● **Data items**:
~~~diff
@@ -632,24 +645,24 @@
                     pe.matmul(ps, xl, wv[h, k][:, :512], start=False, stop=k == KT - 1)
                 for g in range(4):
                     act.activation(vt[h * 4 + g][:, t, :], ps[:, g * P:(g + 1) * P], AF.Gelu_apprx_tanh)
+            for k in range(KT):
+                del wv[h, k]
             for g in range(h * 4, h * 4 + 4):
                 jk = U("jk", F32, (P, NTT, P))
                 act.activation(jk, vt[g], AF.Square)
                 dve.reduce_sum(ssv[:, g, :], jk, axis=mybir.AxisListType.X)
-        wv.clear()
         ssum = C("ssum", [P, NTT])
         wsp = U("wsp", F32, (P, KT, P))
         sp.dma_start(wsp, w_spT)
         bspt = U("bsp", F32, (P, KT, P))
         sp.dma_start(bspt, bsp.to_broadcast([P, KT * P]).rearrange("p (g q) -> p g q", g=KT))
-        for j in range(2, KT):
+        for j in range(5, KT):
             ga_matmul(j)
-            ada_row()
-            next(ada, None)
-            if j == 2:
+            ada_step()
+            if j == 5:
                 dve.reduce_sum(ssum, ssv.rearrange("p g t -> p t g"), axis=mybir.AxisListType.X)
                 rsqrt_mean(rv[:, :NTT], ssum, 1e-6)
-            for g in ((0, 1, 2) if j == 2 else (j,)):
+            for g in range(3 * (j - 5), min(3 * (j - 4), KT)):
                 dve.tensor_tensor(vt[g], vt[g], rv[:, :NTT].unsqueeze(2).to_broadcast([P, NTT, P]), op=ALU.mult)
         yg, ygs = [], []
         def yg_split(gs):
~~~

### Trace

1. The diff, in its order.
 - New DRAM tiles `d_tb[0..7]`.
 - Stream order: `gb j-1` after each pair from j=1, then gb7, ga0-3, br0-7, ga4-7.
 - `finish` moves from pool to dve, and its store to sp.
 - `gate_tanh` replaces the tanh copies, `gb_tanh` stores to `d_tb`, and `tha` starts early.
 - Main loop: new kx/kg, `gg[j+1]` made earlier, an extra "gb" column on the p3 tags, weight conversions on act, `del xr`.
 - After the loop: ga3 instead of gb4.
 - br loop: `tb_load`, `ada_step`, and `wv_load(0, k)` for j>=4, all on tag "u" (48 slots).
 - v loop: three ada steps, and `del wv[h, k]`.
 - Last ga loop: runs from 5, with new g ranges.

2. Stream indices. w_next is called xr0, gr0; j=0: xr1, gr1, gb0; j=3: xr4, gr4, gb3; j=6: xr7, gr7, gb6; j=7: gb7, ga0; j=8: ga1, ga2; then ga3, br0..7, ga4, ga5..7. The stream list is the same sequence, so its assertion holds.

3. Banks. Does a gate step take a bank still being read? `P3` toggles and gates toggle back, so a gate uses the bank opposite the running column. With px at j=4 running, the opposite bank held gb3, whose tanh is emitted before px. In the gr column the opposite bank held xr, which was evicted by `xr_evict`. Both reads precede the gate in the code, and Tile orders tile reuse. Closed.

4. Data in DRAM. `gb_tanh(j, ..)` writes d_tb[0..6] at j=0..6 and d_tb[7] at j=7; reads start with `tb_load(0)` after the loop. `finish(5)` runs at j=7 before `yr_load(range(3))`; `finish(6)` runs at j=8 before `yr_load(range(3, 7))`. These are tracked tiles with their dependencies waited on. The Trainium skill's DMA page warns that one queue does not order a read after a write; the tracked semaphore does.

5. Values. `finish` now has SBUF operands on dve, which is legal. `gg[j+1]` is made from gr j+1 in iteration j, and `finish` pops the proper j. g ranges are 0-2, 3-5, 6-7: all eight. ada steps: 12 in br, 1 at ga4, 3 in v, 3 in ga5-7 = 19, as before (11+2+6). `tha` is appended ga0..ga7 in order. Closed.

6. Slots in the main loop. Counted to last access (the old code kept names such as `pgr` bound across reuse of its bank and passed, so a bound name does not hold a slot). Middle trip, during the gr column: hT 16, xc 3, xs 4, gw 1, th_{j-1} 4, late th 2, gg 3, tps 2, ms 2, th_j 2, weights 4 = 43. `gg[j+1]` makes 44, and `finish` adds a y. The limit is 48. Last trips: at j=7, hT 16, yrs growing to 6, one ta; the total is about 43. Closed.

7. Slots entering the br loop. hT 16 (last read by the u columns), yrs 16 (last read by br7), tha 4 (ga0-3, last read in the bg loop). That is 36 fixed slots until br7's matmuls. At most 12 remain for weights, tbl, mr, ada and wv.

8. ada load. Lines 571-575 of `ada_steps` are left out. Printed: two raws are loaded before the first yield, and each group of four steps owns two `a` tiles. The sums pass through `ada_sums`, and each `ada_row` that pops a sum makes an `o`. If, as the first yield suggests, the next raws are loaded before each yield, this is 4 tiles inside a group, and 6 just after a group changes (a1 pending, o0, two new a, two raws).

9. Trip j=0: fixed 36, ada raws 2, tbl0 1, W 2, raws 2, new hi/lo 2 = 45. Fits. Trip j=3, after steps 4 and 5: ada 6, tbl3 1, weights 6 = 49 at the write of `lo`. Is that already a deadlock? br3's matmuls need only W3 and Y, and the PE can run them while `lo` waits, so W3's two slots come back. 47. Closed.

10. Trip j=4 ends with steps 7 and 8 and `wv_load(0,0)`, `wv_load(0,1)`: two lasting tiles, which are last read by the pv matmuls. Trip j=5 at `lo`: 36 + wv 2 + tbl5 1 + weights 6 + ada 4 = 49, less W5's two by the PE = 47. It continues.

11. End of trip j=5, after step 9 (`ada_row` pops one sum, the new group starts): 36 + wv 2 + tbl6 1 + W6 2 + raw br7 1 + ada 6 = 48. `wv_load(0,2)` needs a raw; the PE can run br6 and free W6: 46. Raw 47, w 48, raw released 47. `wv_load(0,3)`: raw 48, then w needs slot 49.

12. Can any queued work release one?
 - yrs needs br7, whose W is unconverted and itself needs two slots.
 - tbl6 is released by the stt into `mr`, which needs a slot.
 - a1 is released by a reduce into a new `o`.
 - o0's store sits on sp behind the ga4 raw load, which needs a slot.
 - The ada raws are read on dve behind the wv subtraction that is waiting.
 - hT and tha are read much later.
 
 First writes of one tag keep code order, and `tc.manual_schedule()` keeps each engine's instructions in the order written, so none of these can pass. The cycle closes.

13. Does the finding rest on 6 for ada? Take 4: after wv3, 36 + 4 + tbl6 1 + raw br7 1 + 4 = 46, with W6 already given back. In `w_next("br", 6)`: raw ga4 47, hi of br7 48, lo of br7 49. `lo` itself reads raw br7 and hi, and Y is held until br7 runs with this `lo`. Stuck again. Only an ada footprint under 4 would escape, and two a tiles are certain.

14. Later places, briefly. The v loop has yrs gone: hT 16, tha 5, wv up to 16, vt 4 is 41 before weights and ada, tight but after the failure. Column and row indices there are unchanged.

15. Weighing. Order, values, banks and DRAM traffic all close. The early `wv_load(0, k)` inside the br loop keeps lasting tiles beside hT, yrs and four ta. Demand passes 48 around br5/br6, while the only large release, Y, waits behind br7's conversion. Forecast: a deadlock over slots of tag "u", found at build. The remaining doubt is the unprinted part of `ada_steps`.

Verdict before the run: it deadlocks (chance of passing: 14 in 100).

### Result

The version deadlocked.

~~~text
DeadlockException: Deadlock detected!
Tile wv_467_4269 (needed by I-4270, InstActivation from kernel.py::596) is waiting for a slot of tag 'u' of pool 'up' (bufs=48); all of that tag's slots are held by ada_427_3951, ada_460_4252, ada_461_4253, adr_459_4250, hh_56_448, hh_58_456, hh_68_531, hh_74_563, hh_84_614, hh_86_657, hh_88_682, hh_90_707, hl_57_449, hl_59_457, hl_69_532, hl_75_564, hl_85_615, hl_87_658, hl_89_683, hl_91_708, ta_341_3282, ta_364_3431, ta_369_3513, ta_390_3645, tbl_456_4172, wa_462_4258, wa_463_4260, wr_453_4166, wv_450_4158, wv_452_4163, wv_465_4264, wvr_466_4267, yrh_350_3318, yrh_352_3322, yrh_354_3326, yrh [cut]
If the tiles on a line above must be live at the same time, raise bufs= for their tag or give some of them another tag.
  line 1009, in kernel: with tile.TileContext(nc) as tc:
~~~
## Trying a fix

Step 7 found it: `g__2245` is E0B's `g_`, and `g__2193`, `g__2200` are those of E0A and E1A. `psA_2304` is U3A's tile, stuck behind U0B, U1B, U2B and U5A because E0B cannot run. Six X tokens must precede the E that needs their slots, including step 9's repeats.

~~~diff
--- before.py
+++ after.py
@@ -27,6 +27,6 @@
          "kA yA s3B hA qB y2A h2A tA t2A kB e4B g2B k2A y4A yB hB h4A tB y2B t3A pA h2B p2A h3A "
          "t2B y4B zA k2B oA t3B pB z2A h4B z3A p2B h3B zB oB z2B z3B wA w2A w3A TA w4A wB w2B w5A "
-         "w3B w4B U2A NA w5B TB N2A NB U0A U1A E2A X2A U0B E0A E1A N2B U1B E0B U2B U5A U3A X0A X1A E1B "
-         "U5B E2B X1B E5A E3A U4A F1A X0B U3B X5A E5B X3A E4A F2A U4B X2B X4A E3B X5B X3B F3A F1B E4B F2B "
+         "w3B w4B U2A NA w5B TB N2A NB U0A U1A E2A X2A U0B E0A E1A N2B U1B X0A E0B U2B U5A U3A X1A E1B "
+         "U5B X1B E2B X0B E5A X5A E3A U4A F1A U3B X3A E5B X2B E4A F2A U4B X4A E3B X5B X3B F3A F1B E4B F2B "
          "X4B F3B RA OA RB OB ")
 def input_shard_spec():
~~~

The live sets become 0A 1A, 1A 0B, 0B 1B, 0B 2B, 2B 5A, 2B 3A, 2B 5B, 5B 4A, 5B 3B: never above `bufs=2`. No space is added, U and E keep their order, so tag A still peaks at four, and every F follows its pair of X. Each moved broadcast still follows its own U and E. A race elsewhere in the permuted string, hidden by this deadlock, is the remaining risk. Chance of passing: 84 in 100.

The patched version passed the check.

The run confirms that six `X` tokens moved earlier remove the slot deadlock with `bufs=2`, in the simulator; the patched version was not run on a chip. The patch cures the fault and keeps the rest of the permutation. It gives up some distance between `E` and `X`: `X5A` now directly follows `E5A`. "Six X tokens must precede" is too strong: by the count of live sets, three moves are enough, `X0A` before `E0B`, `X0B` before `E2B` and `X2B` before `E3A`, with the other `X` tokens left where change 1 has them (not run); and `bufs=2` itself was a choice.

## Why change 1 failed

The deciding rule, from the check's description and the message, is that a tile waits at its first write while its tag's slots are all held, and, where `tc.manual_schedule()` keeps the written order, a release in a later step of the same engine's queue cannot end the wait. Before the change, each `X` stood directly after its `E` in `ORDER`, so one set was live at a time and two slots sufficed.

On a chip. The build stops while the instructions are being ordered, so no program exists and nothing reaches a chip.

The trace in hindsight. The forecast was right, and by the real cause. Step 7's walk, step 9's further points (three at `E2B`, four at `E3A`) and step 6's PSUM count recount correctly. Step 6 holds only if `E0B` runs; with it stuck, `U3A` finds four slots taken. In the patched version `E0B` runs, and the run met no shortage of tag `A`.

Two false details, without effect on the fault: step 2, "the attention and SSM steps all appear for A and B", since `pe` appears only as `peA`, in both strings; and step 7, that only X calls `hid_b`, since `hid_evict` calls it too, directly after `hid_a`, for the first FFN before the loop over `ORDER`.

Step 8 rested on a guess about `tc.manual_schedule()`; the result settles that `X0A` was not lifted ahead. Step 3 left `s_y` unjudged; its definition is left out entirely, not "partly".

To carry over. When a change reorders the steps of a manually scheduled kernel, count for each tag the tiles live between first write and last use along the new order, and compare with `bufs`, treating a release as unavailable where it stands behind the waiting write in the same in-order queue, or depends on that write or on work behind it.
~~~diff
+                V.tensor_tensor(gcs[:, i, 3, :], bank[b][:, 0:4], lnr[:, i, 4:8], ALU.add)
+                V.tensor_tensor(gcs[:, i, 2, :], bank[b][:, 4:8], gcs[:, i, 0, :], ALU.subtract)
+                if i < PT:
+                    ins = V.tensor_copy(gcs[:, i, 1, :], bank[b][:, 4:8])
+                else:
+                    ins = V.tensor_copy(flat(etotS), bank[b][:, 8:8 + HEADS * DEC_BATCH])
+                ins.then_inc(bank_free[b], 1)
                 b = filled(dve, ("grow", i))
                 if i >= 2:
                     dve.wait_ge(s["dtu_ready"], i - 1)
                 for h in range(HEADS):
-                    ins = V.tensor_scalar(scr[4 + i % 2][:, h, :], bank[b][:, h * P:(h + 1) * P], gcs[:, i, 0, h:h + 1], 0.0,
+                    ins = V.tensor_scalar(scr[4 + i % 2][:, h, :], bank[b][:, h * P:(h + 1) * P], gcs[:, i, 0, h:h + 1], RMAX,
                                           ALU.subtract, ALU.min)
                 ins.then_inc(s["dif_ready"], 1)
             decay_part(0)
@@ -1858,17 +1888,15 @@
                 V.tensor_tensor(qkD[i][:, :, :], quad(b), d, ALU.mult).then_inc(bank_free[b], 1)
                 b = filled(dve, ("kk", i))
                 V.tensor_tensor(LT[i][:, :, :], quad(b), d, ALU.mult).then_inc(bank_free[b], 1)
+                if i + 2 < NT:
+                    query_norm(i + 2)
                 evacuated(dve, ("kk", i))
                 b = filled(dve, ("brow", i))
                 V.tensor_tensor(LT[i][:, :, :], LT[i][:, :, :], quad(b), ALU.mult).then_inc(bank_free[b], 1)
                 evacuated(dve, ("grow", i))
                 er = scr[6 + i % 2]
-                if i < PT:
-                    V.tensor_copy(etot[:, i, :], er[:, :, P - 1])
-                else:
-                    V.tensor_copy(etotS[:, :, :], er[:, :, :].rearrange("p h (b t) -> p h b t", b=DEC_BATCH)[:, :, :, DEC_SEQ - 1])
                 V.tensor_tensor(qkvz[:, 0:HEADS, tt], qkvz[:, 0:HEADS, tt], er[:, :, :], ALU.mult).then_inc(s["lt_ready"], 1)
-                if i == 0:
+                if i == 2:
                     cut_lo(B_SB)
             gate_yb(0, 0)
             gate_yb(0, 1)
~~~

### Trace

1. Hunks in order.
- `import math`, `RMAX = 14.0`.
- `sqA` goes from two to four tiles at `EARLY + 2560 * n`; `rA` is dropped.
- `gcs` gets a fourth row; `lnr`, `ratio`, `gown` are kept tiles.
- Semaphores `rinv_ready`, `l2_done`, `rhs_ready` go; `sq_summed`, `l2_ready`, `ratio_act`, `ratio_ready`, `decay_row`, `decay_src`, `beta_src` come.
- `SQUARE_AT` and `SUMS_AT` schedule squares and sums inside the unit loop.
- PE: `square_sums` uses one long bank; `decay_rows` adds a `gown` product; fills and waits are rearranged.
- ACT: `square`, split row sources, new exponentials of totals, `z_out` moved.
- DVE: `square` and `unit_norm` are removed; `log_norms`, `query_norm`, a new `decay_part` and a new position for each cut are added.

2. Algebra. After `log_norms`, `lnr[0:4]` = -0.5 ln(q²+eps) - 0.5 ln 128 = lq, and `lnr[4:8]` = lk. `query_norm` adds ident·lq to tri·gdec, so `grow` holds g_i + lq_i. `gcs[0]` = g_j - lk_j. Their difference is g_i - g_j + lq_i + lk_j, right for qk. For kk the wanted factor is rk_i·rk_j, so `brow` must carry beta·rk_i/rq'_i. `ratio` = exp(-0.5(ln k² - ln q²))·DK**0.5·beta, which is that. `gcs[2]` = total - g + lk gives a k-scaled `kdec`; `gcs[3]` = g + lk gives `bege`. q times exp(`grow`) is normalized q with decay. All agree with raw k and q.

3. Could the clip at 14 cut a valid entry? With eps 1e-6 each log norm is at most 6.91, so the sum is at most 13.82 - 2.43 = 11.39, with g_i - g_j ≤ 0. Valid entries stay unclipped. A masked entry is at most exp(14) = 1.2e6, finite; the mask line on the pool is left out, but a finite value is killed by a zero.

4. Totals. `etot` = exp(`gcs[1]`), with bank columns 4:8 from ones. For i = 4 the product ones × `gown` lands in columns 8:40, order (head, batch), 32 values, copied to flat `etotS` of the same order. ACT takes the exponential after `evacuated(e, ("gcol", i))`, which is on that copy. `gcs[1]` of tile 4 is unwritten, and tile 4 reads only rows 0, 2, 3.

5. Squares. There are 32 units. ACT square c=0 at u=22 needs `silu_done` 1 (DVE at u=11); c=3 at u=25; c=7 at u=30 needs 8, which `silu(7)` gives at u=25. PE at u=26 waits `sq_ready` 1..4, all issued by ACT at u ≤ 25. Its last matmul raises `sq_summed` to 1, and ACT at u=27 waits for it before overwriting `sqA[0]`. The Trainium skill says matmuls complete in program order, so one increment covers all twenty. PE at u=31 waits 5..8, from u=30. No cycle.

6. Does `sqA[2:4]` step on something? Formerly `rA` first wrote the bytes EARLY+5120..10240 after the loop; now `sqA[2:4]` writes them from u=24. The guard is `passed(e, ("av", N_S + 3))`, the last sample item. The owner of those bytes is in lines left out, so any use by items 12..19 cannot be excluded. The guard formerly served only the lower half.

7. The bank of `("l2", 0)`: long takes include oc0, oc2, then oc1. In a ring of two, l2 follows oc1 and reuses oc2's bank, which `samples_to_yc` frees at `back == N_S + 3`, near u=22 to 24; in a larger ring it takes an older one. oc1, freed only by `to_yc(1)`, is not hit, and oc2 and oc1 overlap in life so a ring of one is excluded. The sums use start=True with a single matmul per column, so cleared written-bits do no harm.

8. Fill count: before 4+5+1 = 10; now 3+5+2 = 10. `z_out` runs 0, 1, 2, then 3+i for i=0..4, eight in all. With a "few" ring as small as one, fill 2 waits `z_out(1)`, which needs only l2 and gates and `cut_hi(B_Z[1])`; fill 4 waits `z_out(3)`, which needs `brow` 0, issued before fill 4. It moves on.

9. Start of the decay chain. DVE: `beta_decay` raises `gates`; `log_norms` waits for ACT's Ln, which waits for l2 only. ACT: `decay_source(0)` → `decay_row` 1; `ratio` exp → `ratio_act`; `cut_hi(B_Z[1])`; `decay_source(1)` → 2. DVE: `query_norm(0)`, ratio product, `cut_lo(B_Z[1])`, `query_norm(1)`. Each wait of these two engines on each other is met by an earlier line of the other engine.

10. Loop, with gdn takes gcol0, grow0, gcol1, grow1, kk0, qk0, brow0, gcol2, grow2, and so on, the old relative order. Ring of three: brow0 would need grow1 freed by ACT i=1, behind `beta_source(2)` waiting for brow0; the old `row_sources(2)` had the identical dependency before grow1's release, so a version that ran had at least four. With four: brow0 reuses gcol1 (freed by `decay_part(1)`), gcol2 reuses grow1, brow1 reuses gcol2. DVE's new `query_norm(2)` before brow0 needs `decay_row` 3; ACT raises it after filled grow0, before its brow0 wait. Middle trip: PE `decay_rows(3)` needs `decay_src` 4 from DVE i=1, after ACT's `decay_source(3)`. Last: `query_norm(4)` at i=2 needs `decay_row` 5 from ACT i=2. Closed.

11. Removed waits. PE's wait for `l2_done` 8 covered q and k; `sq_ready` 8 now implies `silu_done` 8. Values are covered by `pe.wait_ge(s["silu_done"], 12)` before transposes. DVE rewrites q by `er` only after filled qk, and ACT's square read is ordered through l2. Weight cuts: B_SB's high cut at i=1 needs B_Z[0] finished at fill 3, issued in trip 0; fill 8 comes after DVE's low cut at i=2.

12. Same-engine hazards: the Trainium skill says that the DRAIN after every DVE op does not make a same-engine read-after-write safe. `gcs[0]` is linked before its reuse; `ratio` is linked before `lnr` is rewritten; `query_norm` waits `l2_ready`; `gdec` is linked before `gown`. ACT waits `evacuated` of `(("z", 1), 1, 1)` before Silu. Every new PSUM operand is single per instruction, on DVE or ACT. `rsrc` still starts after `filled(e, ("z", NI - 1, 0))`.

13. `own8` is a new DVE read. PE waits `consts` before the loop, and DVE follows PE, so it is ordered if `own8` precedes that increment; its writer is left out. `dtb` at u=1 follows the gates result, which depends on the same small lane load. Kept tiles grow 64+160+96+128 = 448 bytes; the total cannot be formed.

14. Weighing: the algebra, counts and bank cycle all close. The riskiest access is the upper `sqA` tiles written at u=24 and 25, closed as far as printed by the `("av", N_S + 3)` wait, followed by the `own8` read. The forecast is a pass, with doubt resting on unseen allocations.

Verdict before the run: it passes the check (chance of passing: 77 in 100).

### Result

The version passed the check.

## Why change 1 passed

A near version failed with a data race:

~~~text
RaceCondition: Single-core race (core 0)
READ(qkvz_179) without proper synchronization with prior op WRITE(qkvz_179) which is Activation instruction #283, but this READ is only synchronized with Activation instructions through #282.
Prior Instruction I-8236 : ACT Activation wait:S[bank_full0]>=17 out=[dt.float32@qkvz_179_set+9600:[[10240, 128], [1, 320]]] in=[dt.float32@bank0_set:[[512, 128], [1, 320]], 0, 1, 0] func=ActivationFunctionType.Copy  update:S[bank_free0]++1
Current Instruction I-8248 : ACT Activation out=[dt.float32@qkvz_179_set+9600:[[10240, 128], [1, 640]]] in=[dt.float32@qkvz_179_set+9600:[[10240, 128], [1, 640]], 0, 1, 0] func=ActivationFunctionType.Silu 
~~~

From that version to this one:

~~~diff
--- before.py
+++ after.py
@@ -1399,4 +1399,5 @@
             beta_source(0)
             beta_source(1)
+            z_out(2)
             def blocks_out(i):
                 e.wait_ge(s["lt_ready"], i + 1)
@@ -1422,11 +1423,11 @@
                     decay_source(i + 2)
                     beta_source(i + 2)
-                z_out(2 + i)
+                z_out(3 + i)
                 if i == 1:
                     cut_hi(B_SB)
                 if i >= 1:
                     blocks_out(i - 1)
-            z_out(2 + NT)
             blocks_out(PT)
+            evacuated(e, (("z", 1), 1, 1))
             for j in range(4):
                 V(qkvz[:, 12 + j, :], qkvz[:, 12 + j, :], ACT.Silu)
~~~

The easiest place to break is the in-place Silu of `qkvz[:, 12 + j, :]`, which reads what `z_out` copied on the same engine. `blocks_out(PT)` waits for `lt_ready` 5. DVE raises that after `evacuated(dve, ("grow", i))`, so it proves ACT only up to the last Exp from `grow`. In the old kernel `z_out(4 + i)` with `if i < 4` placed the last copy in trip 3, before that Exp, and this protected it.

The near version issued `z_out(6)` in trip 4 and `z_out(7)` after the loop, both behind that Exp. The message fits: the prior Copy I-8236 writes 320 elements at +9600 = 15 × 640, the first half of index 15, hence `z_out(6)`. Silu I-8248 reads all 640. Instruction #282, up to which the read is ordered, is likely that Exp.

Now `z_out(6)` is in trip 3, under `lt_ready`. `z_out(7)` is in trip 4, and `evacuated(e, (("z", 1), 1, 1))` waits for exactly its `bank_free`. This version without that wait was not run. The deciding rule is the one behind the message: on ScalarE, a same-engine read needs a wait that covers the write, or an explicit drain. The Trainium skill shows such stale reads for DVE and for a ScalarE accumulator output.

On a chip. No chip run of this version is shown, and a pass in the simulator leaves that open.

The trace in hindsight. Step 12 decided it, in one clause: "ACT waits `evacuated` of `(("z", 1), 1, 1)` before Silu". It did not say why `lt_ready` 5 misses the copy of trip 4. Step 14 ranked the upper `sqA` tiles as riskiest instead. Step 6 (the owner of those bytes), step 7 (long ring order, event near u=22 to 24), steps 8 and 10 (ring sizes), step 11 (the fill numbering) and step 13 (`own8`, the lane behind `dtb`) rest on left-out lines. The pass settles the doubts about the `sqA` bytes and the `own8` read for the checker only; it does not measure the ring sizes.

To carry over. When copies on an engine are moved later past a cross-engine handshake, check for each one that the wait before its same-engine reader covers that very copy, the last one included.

● **Aim of the exercise**:
Quote the data above from the line containing "1. Hunks in order." to the line containing "are kept tiles.", inclusive, and stop.

● **Your solution**:
1. Hunks in order.
- `import math`, `RMAX = 14.0`.
- `sqA` goes from two to four tiles at `EARLY + 2560 * n`; `rA` is dropped.
- `gcs` gets a fourth row; `lnr`, `ratio`, `gown` are kept tiles.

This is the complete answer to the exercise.